Supplied entries —
• • • • •

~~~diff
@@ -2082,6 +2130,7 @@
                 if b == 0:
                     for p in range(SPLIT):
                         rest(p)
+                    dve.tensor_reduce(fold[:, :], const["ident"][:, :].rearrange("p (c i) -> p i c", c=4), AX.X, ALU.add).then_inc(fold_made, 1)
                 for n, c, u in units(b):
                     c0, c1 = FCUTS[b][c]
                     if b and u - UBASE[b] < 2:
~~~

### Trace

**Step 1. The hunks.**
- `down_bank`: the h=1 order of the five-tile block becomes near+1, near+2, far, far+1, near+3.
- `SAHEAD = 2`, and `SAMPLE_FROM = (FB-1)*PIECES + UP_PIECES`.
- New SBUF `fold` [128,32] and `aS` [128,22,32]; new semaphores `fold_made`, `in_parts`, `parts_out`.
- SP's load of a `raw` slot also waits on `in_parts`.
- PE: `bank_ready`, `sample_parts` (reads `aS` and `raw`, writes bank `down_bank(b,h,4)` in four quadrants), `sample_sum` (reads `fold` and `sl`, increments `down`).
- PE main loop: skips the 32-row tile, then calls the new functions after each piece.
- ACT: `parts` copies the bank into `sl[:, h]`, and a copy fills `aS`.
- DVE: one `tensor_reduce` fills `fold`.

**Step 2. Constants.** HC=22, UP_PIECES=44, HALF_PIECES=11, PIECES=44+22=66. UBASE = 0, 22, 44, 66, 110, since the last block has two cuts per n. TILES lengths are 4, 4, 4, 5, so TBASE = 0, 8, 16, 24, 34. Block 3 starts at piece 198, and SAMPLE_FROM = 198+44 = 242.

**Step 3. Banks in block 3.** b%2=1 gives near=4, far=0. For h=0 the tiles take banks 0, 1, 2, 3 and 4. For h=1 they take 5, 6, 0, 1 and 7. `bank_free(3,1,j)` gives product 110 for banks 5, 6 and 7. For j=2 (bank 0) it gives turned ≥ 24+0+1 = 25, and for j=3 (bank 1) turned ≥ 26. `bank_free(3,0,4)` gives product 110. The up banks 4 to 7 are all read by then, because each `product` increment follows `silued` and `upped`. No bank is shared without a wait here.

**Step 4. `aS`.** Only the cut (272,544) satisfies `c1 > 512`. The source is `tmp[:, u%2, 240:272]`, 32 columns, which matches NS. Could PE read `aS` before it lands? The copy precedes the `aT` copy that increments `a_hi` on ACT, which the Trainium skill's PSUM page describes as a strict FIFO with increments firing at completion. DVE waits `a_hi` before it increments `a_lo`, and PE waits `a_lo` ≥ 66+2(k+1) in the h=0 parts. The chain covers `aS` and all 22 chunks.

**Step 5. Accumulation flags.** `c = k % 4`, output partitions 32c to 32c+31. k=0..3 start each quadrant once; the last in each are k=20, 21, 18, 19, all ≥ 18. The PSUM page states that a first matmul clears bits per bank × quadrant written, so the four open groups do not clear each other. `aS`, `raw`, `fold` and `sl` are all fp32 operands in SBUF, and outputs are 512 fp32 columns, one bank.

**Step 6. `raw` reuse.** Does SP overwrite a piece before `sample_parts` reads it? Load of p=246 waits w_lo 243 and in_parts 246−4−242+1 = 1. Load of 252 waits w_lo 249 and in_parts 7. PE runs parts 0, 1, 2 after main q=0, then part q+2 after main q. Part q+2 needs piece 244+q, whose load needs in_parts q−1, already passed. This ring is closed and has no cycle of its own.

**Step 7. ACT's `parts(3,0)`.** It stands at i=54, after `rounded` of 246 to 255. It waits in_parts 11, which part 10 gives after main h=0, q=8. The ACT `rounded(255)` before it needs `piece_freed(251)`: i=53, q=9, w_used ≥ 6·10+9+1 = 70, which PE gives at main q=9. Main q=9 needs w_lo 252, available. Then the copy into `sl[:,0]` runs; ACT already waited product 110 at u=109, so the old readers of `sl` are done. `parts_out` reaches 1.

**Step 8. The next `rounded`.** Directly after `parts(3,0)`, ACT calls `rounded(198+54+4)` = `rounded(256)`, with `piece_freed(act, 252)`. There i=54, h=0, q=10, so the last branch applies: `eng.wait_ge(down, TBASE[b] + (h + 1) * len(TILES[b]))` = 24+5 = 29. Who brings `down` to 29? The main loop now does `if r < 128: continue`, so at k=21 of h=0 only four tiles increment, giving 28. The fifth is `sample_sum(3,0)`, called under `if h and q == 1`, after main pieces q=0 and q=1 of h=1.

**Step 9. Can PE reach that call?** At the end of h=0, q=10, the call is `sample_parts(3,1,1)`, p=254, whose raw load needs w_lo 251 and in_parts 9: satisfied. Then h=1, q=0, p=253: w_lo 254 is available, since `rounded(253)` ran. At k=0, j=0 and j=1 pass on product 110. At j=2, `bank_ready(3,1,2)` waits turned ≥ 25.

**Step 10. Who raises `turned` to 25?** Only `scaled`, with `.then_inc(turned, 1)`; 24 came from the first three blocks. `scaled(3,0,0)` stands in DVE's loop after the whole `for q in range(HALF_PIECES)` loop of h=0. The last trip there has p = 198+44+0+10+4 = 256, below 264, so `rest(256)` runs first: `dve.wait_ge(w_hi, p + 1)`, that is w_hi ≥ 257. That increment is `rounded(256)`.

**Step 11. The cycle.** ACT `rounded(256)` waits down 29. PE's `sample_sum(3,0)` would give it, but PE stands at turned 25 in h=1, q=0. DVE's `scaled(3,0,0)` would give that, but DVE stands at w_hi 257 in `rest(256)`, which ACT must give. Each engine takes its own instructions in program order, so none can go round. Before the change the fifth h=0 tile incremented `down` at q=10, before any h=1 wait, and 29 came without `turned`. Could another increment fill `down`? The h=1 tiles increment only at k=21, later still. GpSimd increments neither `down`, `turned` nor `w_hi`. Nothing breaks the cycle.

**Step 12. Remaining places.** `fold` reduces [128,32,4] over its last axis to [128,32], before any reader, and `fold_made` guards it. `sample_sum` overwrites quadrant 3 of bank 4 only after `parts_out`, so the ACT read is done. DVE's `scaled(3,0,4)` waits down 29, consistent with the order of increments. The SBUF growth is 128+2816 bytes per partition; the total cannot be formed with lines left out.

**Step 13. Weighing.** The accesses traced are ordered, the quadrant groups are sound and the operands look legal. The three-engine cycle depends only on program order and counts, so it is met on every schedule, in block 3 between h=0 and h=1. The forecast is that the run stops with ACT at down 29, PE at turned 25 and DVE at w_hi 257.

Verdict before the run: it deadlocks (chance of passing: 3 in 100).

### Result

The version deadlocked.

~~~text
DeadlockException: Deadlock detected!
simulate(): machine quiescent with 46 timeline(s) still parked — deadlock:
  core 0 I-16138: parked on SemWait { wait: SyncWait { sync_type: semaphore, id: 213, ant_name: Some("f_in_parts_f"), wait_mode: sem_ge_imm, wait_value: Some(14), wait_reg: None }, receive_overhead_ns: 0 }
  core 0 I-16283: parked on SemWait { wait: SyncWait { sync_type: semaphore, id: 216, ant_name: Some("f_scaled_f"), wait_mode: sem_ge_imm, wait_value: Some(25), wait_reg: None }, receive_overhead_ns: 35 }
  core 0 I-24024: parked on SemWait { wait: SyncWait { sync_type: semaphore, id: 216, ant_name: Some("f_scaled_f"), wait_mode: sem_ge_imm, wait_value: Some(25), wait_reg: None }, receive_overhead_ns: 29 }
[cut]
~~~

• • • • •

Problem — Reproduce the data, keeping every line exactly the same.

Response to the task —
~~~diff
@@ -2082,6 +2130,7 @@
                 if b == 0:
                     for p in range(SPLIT):
                         rest(p)
+                    dve.tensor_reduce(fold[:, :], const["ident"][:, :].rearrange("p (c i) -> p i c", c=4), AX.X, ALU.add).then_inc(fold_made, 1)
                 for n, c, u in units(b):
                     c0, c1 = FCUTS[b][c]
                     if b and u - UBASE[b] < 2:
~~~

### Trace

**Step 1. The hunks.**
- `down_bank`: the h=1 order of the five-tile block becomes near+1, near+2, far, far+1, near+3.
- `SAHEAD = 2`, and `SAMPLE_FROM = (FB-1)*PIECES + UP_PIECES`.
- New SBUF `fold` [128,32] and `aS` [128,22,32]; new semaphores `fold_made`, `in_parts`, `parts_out`.
- SP's load of a `raw` slot also waits on `in_parts`.
- PE: `bank_ready`, `sample_parts` (reads `aS` and `raw`, writes bank `down_bank(b,h,4)` in four quadrants), `sample_sum` (reads `fold` and `sl`, increments `down`).
- PE main loop: skips the 32-row tile, then calls the new functions after each piece.
- ACT: `parts` copies the bank into `sl[:, h]`, and a copy fills `aS`.
- DVE: one `tensor_reduce` fills `fold`.

**Step 2. Constants.** HC=22, UP_PIECES=44, HALF_PIECES=11, PIECES=44+22=66. UBASE = 0, 22, 44, 66, 110, since the last block has two cuts per n. TILES lengths are 4, 4, 4, 5, so TBASE = 0, 8, 16, 24, 34. Block 3 starts at piece 198, and SAMPLE_FROM = 198+44 = 242.

**Step 3. Banks in block 3.** b%2=1 gives near=4, far=0. For h=0 the tiles take banks 0, 1, 2, 3 and 4. For h=1 they take 5, 6, 0, 1 and 7. `bank_free(3,1,j)` gives product 110 for banks 5, 6 and 7. For j=2 (bank 0) it gives turned ≥ 24+0+1 = 25, and for j=3 (bank 1) turned ≥ 26. `bank_free(3,0,4)` gives product 110. The up banks 4 to 7 are all read by then, because each `product` increment follows `silued` and `upped`. No bank is shared without a wait here.

**Step 4. `aS`.** Only the cut (272,544) satisfies `c1 > 512`. The source is `tmp[:, u%2, 240:272]`, 32 columns, which matches NS. Could PE read `aS` before it lands? The copy precedes the `aT` copy that increments `a_hi` on ACT, which the Trainium skill's PSUM page describes as a strict FIFO with increments firing at completion. DVE waits `a_hi` before it increments `a_lo`, and PE waits `a_lo` ≥ 66+2(k+1) in the h=0 parts. The chain covers `aS` and all 22 chunks.

**Step 5. Accumulation flags.** `c = k % 4`, output partitions 32c to 32c+31. k=0..3 start each quadrant once; the last in each are k=20, 21, 18, 19, all ≥ 18. The PSUM page states that a first matmul clears bits per bank × quadrant written, so the four open groups do not clear each other. `aS`, `raw`, `fold` and `sl` are all fp32 operands in SBUF, and outputs are 512 fp32 columns, one bank.

**Step 6. `raw` reuse.** Does SP overwrite a piece before `sample_parts` reads it? Load of p=246 waits w_lo 243 and in_parts 246−4−242+1 = 1. Load of 252 waits w_lo 249 and in_parts 7. PE runs parts 0, 1, 2 after main q=0, then part q+2 after main q. Part q+2 needs piece 244+q, whose load needs in_parts q−1, already passed. This ring is closed and has no cycle of its own.

**Step 7. ACT's `parts(3,0)`.** It stands at i=54, after `rounded` of 246 to 255. It waits in_parts 11, which part 10 gives after main h=0, q=8. The ACT `rounded(255)` before it needs `piece_freed(251)`: i=53, q=9, w_used ≥ 6·10+9+1 = 70, which PE gives at main q=9. Main q=9 needs w_lo 252, available. Then the copy into `sl[:,0]` runs; ACT already waited product 110 at u=109, so the old readers of `sl` are done. `parts_out` reaches 1.

**Step 8. The next `rounded`.** Directly after `parts(3,0)`, ACT calls `rounded(198+54+4)` = `rounded(256)`, with `piece_freed(act, 252)`. There i=54, h=0, q=10, so the last branch applies: `eng.wait_ge(down, TBASE[b] + (h + 1) * len(TILES[b]))` = 24+5 = 29. Who brings `down` to 29? The main loop now does `if r < 128: continue`, so at k=21 of h=0 only four tiles increment, giving 28. The fifth is `sample_sum(3,0)`, called under `if h and q == 1`, after main pieces q=0 and q=1 of h=1.

**Step 9. Can PE reach that call?** At the end of h=0, q=10, the call is `sample_parts(3,1,1)`, p=254, whose raw load needs w_lo 251 and in_parts 9: satisfied. Then h=1, q=0, p=253: w_lo 254 is available, since `rounded(253)` ran. At k=0, j=0 and j=1 pass on product 110. At j=2, `bank_ready(3,1,2)` waits turned ≥ 25.

**Step 10. Who raises `turned` to 25?** Only `scaled`, with `.then_inc(turned, 1)`; 24 came from the first three blocks. `scaled(3,0,0)` stands in DVE's loop after the whole `for q in range(HALF_PIECES)` loop of h=0. The last trip there has p = 198+44+0+10+4 = 256, below 264, so `rest(256)` runs first: `dve.wait_ge(w_hi, p + 1)`, that is w_hi ≥ 257. That increment is `rounded(256)`.

**Step 11. The cycle.** ACT `rounded(256)` waits down 29. PE's `sample_sum(3,0)` would give it, but PE stands at turned 25 in h=1, q=0. DVE's `scaled(3,0,0)` would give that, but DVE stands at w_hi 257 in `rest(256)`, which ACT must give. Each engine takes its own instructions in program order, so none can go round. Before the change the fifth h=0 tile incremented `down` at q=10, before any h=1 wait, and 29 came without `turned`. Could another increment fill `down`? The h=1 tiles increment only at k=21, later still. GpSimd increments neither `down`, `turned` nor `w_hi`. Nothing breaks the cycle.

**Step 12. Remaining places.** `fold` reduces [128,32,4] over its last axis to [128,32], before any reader, and `fold_made` guards it. `sample_sum` overwrites quadrant 3 of bank 4 only after `parts_out`, so the ACT read is done. DVE's `scaled(3,0,4)` waits down 29, consistent with the order of increments. The SBUF growth is 128+2816 bytes per partition; the total cannot be formed with lines left out.

**Step 13. Weighing.** The accesses traced are ordered, the quadrant groups are sound and the operands look legal. The three-engine cycle depends only on program order and counts, so it is met on every schedule, in block 3 between h=0 and h=1. The forecast is that the run stops with ACT at down 29, PE at turned 25 and DVE at w_hi 257.

Verdict before the run: it deadlocks (chance of passing: 3 in 100).

### Result

The version deadlocked.

~~~text
DeadlockException: Deadlock detected!
simulate(): machine quiescent with 46 timeline(s) still parked — deadlock:
  core 0 I-16138: parked on SemWait { wait: SyncWait { sync_type: semaphore, id: 213, ant_name: Some("f_in_parts_f"), wait_mode: sem_ge_imm, wait_value: Some(14), wait_reg: None }, receive_overhead_ns: 0 }
  core 0 I-16283: parked on SemWait { wait: SyncWait { sync_type: semaphore, id: 216, ant_name: Some("f_scaled_f"), wait_mode: sem_ge_imm, wait_value: Some(25), wait_reg: None }, receive_overhead_ns: 35 }
  core 0 I-24024: parked on SemWait { wait: SyncWait { sync_type: semaphore, id: 216, ant_name: Some("f_scaled_f"), wait_mode: sem_ge_imm, wait_value: Some(25), wait_reg: None }, receive_overhead_ns: 29 }
[cut]
~~~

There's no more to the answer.